* _What to do_: The material must be repeated exactly, with every line intact.

----

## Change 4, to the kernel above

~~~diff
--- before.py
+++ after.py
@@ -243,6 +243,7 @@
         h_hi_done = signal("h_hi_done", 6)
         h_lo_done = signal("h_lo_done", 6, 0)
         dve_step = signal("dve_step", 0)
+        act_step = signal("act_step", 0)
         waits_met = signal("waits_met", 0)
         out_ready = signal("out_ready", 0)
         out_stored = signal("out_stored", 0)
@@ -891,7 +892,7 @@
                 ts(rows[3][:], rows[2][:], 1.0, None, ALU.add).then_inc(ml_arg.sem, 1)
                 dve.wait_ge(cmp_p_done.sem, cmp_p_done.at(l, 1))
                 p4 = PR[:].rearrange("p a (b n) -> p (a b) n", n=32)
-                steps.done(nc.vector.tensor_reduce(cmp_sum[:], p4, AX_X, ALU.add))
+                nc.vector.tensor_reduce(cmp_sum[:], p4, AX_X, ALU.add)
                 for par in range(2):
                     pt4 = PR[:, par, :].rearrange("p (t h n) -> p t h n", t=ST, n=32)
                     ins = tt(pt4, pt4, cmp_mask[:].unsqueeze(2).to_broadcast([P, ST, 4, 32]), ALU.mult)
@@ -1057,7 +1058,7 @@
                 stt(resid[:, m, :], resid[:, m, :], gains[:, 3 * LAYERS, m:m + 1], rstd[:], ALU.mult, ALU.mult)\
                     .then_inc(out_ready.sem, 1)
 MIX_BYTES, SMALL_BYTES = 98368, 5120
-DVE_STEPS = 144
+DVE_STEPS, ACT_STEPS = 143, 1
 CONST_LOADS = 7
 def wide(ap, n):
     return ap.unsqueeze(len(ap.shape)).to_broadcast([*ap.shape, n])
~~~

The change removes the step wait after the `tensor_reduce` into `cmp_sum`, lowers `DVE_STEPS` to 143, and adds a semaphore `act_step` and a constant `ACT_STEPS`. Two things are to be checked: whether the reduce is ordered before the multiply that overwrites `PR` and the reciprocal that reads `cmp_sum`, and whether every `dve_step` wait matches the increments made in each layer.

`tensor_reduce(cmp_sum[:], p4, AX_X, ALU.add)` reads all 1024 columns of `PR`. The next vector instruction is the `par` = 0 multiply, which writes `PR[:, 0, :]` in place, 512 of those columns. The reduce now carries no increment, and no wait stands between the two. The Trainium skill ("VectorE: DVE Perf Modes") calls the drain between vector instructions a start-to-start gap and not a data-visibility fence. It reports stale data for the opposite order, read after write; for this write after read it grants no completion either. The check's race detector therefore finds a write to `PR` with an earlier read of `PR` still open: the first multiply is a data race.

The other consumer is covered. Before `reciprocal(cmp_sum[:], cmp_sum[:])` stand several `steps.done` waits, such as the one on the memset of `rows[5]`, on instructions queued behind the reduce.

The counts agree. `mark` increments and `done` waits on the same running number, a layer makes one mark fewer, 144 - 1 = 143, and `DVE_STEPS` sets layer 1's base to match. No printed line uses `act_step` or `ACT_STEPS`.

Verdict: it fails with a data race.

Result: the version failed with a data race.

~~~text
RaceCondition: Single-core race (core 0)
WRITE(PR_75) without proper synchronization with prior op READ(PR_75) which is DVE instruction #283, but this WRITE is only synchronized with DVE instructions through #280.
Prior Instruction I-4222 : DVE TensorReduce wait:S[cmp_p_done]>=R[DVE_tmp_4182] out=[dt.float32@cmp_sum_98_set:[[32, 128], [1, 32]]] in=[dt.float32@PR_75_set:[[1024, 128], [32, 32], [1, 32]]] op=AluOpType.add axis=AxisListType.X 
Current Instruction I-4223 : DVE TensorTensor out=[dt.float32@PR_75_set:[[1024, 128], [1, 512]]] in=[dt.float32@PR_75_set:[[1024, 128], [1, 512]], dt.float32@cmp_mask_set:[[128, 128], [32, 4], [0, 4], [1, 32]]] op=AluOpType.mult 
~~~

----

* _Output for this exercise_:
## Change 4, to the kernel above

~~~diff
--- before.py
+++ after.py
@@ -243,6 +243,7 @@
         h_hi_done = signal("h_hi_done", 6)
         h_lo_done = signal("h_lo_done", 6, 0)
         dve_step = signal("dve_step", 0)
+        act_step = signal("act_step", 0)
         waits_met = signal("waits_met", 0)
         out_ready = signal("out_ready", 0)
         out_stored = signal("out_stored", 0)
@@ -891,7 +892,7 @@
                 ts(rows[3][:], rows[2][:], 1.0, None, ALU.add).then_inc(ml_arg.sem, 1)
                 dve.wait_ge(cmp_p_done.sem, cmp_p_done.at(l, 1))
                 p4 = PR[:].rearrange("p a (b n) -> p (a b) n", n=32)
-                steps.done(nc.vector.tensor_reduce(cmp_sum[:], p4, AX_X, ALU.add))
+                nc.vector.tensor_reduce(cmp_sum[:], p4, AX_X, ALU.add)
                 for par in range(2):
                     pt4 = PR[:, par, :].rearrange("p (t h n) -> p t h n", t=ST, n=32)
                     ins = tt(pt4, pt4, cmp_mask[:].unsqueeze(2).to_broadcast([P, ST, 4, 32]), ALU.mult)
@@ -1057,7 +1058,7 @@
                 stt(resid[:, m, :], resid[:, m, :], gains[:, 3 * LAYERS, m:m + 1], rstd[:], ALU.mult, ALU.mult)\
                     .then_inc(out_ready.sem, 1)
 MIX_BYTES, SMALL_BYTES = 98368, 5120
-DVE_STEPS = 144
+DVE_STEPS, ACT_STEPS = 143, 1
 CONST_LOADS = 7
 def wide(ap, n):
     return ap.unsqueeze(len(ap.shape)).to_broadcast([*ap.shape, n])
~~~

The change removes the step wait after the `tensor_reduce` into `cmp_sum`, lowers `DVE_STEPS` to 143, and adds a semaphore `act_step` and a constant `ACT_STEPS`. Two things are to be checked: whether the reduce is ordered before the multiply that overwrites `PR` and the reciprocal that reads `cmp_sum`, and whether every `dve_step` wait matches the increments made in each layer.

`tensor_reduce(cmp_sum[:], p4, AX_X, ALU.add)` reads all 1024 columns of `PR`. The next vector instruction is the `par` = 0 multiply, which writes `PR[:, 0, :]` in place, 512 of those columns. The reduce now carries no increment, and no wait stands between the two. The Trainium skill ("VectorE: DVE Perf Modes") calls the drain between vector instructions a start-to-start gap and not a data-visibility fence. It reports stale data for the opposite order, read after write; for this write after read it grants no completion either. The check's race detector therefore finds a write to `PR` with an earlier read of `PR` still open: the first multiply is a data race.

The other consumer is covered. Before `reciprocal(cmp_sum[:], cmp_sum[:])` stand several `steps.done` waits, such as the one on the memset of `rows[5]`, on instructions queued behind the reduce.

The counts agree. `mark` increments and `done` waits on the same running number, a layer makes one mark fewer, 144 - 1 = 143, and `DVE_STEPS` sets layer 1's base to match. No printed line uses `act_step` or `ACT_STEPS`.

Verdict: it fails with a data race.

Result: the version failed with a data race.

~~~text
RaceCondition: Single-core race (core 0)
WRITE(PR_75) without proper synchronization with prior op READ(PR_75) which is DVE instruction #283, but this WRITE is only synchronized with DVE instructions through #280.
Prior Instruction I-4222 : DVE TensorReduce wait:S[cmp_p_done]>=R[DVE_tmp_4182] out=[dt.float32@cmp_sum_98_set:[[32, 128], [1, 32]]] in=[dt.float32@PR_75_set:[[1024, 128], [32, 32], [1, 32]]] op=AluOpType.add axis=AxisListType.X 
Current Instruction I-4223 : DVE TensorTensor out=[dt.float32@PR_75_set:[[1024, 128], [1, 512]]] in=[dt.float32@PR_75_set:[[1024, 128], [1, 512]], dt.float32@cmp_mask_set:[[128, 128], [32, 4], [0, 4], [1, 32]]] op=AluOpType.mult 
~~~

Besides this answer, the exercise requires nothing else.